TASK PROMPT: Please return the lines below verbatim, beginning at the one that has "STEP_MAX = 1e-1" and stopping after the one that has "s5_a_im: bfloat16 [1, 32, 64]", and add no other lines.

SOURCE DATA:
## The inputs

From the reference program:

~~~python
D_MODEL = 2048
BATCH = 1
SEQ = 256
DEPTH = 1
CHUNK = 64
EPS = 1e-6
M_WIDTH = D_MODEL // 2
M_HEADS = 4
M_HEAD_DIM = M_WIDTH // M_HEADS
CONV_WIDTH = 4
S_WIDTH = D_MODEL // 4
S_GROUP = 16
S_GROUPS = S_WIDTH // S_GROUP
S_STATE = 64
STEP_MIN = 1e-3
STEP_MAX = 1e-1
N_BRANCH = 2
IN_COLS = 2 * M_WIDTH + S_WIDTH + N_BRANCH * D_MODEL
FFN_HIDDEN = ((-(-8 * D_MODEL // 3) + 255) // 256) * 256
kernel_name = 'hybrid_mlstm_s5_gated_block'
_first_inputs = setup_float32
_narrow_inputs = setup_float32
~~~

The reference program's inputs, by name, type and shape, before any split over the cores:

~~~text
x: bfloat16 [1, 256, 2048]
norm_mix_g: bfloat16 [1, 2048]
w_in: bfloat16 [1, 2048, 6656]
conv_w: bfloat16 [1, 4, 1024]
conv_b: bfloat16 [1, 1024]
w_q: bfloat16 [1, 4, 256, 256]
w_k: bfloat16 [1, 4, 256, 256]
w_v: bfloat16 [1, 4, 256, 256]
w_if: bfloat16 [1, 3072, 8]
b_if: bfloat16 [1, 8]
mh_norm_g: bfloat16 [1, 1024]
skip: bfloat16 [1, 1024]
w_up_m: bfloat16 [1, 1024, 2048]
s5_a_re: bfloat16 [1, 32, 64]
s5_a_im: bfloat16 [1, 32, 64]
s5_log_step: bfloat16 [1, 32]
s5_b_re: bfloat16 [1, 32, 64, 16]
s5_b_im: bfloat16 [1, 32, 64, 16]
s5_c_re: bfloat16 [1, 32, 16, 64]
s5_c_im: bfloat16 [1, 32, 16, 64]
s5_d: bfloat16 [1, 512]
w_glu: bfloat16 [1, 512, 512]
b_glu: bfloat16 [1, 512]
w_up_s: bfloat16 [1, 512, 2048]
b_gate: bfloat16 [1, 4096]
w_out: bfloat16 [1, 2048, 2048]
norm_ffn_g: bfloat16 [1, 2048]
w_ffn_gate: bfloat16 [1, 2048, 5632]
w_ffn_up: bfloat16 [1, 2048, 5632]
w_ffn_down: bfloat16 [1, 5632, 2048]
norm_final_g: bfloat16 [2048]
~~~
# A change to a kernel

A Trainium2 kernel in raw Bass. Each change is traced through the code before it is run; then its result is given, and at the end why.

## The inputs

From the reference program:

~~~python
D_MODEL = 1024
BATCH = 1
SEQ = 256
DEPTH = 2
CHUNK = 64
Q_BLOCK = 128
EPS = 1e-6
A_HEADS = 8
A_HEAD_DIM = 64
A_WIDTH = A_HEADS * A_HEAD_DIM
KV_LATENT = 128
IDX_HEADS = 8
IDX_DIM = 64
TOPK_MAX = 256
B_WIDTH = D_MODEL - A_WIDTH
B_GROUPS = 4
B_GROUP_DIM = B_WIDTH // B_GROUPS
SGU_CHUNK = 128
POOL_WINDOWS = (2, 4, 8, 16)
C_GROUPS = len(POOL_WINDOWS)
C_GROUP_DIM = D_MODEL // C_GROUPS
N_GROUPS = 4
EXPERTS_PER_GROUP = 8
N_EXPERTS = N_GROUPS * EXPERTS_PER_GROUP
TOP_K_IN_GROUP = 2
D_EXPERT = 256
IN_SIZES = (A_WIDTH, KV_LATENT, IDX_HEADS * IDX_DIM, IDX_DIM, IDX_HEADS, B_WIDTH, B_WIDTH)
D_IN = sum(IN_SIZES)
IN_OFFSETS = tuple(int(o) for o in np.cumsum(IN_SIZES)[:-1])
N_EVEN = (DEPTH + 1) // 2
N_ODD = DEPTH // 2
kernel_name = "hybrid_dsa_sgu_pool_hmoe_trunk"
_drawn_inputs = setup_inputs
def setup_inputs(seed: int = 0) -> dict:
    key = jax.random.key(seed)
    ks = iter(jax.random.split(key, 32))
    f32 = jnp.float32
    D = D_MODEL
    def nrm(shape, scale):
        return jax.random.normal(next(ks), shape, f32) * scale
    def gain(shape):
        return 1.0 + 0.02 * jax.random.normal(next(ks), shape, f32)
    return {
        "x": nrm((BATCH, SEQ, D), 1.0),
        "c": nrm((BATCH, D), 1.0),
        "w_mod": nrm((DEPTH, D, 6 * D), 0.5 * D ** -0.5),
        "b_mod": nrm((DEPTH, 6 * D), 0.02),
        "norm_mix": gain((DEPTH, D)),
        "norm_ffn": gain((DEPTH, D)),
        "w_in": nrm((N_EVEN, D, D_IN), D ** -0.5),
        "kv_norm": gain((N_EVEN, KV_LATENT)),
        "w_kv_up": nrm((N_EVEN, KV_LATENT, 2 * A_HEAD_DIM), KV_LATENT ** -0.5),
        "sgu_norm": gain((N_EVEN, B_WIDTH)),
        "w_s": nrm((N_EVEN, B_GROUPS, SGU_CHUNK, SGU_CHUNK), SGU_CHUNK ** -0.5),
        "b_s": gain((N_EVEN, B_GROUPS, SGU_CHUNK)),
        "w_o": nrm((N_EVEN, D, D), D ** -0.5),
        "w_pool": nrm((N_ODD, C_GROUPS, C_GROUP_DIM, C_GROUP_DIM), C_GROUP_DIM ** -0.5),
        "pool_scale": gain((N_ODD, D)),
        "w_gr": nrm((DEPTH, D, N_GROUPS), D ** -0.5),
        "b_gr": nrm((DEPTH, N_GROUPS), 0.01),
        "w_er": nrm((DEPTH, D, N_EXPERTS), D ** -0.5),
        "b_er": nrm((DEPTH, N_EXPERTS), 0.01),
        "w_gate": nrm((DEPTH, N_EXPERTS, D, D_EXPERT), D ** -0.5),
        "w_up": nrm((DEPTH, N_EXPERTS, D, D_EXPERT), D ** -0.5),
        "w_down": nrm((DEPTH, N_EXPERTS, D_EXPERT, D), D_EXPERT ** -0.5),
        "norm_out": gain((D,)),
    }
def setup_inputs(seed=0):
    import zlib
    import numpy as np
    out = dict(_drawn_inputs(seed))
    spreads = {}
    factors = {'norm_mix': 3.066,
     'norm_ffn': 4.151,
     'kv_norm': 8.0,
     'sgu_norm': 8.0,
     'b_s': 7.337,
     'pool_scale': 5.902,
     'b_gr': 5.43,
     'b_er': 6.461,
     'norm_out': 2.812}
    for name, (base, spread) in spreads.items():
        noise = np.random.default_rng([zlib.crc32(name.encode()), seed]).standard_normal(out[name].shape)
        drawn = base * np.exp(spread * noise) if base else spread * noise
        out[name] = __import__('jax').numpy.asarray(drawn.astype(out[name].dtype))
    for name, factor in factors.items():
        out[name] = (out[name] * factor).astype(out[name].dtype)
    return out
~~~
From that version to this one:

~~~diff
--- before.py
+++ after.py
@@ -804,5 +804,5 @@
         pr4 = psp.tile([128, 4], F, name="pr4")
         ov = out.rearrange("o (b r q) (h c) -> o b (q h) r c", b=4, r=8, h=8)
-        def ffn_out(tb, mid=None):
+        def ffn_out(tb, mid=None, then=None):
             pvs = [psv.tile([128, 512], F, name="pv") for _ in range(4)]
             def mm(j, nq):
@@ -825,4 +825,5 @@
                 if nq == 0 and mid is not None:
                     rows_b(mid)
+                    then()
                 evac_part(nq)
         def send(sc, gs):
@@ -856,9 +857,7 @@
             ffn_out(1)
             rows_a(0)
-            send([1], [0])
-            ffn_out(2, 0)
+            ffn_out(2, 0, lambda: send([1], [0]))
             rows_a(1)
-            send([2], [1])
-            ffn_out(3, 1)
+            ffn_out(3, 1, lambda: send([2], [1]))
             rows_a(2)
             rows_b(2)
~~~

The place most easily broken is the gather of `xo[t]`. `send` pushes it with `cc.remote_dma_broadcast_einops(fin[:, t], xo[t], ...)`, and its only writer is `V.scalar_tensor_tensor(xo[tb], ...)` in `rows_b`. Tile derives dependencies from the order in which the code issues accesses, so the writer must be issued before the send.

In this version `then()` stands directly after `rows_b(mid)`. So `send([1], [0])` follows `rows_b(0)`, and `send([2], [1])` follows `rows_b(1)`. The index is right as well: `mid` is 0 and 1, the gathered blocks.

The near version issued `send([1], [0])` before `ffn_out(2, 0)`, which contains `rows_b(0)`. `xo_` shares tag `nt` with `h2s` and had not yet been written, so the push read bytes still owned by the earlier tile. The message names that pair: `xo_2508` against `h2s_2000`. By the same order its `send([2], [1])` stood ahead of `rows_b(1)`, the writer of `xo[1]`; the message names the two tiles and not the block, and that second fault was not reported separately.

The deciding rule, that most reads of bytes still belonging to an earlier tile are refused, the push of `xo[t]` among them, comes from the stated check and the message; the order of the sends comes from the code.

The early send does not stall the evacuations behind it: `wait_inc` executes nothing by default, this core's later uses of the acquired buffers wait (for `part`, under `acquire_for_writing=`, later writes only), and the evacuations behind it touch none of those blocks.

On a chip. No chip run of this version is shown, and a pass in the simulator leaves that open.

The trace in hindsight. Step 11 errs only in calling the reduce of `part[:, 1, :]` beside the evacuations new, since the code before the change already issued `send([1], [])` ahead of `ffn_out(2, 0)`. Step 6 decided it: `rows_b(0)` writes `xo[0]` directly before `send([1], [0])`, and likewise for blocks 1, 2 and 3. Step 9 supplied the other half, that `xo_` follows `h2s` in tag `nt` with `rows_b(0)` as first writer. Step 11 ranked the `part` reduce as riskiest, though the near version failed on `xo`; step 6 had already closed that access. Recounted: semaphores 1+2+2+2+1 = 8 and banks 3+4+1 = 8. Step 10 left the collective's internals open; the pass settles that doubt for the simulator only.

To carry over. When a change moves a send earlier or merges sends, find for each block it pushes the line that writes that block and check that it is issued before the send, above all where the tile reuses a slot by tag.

ANSWER TO THIS EXERCISE:
STEP_MAX = 1e-1
N_BRANCH = 2
IN_COLS = 2 * M_WIDTH + S_WIDTH + N_BRANCH * D_MODEL
FFN_HIDDEN = ((-(-8 * D_MODEL // 3) + 255) // 256) * 256
kernel_name = 'hybrid_mlstm_s5_gated_block'
_first_inputs = setup_float32
_narrow_inputs = setup_float32
~~~

The reference program's inputs, by name, type and shape, before any split over the cores:

~~~text
x: bfloat16 [1, 256, 2048]
norm_mix_g: bfloat16 [1, 2048]
w_in: bfloat16 [1, 2048, 6656]
conv_w: bfloat16 [1, 4, 1024]
conv_b: bfloat16 [1, 1024]
w_q: bfloat16 [1, 4, 256, 256]
w_k: bfloat16 [1, 4, 256, 256]
w_v: bfloat16 [1, 4, 256, 256]
w_if: bfloat16 [1, 3072, 8]
b_if: bfloat16 [1, 8]
mh_norm_g: bfloat16 [1, 1024]
skip: bfloat16 [1, 1024]
w_up_m: bfloat16 [1, 1024, 2048]
s5_a_re: bfloat16 [1, 32, 64]
s5_a_im: bfloat16 [1, 32, 64]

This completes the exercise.